(Excerpts from a dataset)
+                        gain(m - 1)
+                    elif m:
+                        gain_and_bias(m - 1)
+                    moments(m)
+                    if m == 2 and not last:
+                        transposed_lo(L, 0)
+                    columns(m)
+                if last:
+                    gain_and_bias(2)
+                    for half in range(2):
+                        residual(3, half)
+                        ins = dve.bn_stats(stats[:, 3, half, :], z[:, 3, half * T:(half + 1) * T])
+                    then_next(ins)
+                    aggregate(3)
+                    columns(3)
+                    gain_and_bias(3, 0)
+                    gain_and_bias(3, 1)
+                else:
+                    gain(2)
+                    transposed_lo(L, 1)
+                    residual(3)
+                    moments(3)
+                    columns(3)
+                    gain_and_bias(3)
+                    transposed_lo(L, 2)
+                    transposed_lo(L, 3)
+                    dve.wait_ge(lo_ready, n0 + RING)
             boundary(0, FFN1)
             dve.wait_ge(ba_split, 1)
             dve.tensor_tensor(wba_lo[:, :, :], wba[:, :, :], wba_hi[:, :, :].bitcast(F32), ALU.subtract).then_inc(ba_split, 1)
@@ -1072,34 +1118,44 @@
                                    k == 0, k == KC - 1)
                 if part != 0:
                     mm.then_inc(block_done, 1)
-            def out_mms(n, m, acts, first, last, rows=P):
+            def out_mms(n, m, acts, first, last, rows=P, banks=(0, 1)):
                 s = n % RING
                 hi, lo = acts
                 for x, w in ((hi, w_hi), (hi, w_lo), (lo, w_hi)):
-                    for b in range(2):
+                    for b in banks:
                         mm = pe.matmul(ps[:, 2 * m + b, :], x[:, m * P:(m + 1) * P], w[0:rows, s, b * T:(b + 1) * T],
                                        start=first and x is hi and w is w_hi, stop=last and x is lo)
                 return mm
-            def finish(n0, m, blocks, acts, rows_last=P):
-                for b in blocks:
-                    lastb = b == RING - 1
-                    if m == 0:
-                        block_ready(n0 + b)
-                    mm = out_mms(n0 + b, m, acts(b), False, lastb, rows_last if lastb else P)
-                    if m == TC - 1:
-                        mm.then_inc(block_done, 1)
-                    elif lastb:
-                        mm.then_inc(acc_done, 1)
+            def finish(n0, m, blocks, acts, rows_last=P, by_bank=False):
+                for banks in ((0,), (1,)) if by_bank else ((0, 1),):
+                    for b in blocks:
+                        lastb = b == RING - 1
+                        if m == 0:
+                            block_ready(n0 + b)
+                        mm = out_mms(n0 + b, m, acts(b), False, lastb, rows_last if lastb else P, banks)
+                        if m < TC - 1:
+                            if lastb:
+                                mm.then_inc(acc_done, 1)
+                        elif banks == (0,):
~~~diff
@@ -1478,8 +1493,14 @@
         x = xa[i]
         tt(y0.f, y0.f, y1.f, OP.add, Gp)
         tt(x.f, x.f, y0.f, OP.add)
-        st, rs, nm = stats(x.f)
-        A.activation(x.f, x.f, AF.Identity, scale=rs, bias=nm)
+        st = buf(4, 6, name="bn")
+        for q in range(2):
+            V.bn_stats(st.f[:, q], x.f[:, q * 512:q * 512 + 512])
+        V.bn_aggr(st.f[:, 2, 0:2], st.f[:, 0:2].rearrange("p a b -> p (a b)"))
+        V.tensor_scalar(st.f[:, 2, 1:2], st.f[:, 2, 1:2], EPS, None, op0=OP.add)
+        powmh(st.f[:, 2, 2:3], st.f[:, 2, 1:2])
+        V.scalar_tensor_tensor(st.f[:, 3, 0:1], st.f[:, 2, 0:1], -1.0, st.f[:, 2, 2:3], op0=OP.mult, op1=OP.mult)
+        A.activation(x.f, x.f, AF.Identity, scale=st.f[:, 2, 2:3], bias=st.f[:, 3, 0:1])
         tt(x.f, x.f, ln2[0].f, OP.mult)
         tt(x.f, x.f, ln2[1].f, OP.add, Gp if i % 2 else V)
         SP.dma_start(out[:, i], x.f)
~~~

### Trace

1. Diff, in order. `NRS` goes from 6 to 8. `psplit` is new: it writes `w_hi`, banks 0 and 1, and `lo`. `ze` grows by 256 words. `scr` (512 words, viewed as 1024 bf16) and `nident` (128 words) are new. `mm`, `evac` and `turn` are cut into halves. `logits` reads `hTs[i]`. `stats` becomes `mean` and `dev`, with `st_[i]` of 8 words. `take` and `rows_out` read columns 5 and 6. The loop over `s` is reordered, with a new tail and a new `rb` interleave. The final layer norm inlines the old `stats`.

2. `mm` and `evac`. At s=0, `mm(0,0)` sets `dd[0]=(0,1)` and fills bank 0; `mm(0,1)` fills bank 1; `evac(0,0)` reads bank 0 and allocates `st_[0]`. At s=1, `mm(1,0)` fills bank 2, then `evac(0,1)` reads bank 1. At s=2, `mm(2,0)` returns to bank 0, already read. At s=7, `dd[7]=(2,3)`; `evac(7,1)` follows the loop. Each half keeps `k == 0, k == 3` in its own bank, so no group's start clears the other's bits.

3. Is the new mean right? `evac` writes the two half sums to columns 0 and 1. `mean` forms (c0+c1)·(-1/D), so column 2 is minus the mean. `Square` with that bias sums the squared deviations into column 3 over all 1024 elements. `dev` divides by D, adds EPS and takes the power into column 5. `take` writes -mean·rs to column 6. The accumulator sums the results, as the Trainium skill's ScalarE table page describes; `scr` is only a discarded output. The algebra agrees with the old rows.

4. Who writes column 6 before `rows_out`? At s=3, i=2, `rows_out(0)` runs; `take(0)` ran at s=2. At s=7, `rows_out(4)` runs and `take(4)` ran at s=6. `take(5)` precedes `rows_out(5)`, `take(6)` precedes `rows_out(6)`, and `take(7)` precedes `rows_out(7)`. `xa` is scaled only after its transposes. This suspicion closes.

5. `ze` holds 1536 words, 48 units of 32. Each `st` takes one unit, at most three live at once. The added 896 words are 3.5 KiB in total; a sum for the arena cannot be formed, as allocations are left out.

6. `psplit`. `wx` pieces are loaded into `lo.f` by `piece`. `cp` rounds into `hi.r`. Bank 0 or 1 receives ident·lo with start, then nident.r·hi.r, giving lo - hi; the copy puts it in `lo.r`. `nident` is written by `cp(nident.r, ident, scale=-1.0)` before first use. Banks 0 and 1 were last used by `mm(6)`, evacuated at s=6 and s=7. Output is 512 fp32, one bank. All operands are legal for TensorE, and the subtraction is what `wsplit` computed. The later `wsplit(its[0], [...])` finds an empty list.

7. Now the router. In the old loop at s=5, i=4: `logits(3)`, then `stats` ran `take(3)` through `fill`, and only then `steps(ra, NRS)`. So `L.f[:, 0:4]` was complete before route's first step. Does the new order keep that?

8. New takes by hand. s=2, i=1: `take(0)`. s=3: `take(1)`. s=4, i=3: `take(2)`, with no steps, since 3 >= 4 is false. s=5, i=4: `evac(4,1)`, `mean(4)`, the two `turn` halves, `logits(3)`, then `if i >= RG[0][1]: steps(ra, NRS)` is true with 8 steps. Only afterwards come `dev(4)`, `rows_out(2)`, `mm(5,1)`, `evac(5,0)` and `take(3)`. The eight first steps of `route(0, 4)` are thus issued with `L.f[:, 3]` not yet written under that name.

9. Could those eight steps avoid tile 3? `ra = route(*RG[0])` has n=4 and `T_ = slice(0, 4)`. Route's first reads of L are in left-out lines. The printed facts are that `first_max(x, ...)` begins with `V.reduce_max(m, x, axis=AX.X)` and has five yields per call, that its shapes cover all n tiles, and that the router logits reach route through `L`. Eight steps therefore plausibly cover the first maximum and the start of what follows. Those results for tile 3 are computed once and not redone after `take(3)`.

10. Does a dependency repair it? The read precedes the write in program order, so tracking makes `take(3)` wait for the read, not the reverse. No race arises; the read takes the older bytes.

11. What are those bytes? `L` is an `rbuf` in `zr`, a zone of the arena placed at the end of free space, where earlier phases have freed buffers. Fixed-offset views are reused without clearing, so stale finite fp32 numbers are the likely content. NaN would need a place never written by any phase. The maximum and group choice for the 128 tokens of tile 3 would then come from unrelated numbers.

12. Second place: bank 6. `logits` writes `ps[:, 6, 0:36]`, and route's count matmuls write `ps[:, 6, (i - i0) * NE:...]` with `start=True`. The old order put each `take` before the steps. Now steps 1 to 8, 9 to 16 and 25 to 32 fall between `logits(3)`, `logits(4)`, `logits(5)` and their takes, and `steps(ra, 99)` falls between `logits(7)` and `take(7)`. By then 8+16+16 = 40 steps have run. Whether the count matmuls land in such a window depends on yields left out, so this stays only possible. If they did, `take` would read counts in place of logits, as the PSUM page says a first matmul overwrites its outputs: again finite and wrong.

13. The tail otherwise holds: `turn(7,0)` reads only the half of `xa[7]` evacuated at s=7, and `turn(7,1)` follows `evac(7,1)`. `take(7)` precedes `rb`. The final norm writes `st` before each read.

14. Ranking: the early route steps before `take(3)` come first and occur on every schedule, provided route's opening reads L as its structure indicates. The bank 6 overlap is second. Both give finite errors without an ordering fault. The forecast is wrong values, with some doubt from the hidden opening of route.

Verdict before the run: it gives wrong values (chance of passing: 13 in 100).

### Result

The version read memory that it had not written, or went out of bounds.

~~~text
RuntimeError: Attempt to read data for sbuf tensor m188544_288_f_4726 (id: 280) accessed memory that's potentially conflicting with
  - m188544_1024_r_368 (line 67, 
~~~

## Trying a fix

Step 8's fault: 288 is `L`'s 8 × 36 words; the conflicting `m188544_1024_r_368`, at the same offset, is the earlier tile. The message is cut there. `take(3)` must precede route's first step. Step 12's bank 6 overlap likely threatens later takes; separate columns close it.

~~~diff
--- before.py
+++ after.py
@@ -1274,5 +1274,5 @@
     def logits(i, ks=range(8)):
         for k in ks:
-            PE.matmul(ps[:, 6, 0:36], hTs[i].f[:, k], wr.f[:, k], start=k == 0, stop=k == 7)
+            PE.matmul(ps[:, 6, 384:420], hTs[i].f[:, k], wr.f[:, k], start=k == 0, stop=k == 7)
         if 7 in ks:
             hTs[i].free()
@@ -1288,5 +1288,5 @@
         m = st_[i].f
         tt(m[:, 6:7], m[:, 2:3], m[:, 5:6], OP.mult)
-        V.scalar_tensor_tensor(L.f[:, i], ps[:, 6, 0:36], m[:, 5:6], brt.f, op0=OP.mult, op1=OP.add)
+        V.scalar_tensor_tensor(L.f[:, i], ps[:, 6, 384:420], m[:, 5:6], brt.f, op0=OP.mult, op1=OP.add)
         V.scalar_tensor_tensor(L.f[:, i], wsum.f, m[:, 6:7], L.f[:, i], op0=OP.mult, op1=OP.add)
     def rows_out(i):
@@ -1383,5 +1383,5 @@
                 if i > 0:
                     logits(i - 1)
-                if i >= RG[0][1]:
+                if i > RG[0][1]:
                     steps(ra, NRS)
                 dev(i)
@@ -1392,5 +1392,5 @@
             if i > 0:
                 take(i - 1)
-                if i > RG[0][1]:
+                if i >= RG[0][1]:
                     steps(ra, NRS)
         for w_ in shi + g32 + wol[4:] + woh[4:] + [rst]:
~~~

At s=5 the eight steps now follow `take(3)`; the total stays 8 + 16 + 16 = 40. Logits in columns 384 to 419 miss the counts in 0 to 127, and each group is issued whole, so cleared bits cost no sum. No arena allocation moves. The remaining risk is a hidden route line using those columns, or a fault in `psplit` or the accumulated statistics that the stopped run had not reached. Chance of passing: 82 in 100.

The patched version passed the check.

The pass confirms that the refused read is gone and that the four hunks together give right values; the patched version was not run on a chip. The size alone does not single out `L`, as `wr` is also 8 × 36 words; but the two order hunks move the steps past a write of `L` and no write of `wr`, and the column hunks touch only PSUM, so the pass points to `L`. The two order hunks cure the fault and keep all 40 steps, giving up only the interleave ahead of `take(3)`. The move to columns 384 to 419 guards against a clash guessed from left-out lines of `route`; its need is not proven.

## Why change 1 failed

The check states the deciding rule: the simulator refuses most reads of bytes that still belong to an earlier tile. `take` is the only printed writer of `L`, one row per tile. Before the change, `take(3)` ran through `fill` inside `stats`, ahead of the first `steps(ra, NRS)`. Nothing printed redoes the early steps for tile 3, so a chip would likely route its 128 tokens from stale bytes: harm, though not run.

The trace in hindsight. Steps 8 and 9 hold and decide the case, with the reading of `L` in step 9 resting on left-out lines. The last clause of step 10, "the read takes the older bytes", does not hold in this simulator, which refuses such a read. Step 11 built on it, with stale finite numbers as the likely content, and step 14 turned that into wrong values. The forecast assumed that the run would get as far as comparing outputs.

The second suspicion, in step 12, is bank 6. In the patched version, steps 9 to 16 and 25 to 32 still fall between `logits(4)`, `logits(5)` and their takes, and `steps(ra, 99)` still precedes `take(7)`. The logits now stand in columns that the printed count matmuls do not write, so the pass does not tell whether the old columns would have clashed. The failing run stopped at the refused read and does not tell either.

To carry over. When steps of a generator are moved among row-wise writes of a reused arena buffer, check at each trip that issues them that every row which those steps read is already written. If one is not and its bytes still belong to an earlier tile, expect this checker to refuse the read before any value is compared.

WORK TASK:
Tally the lines in the records that contain "holds", then give only the tally.

RESPONSE TO THE EXERCISE:
2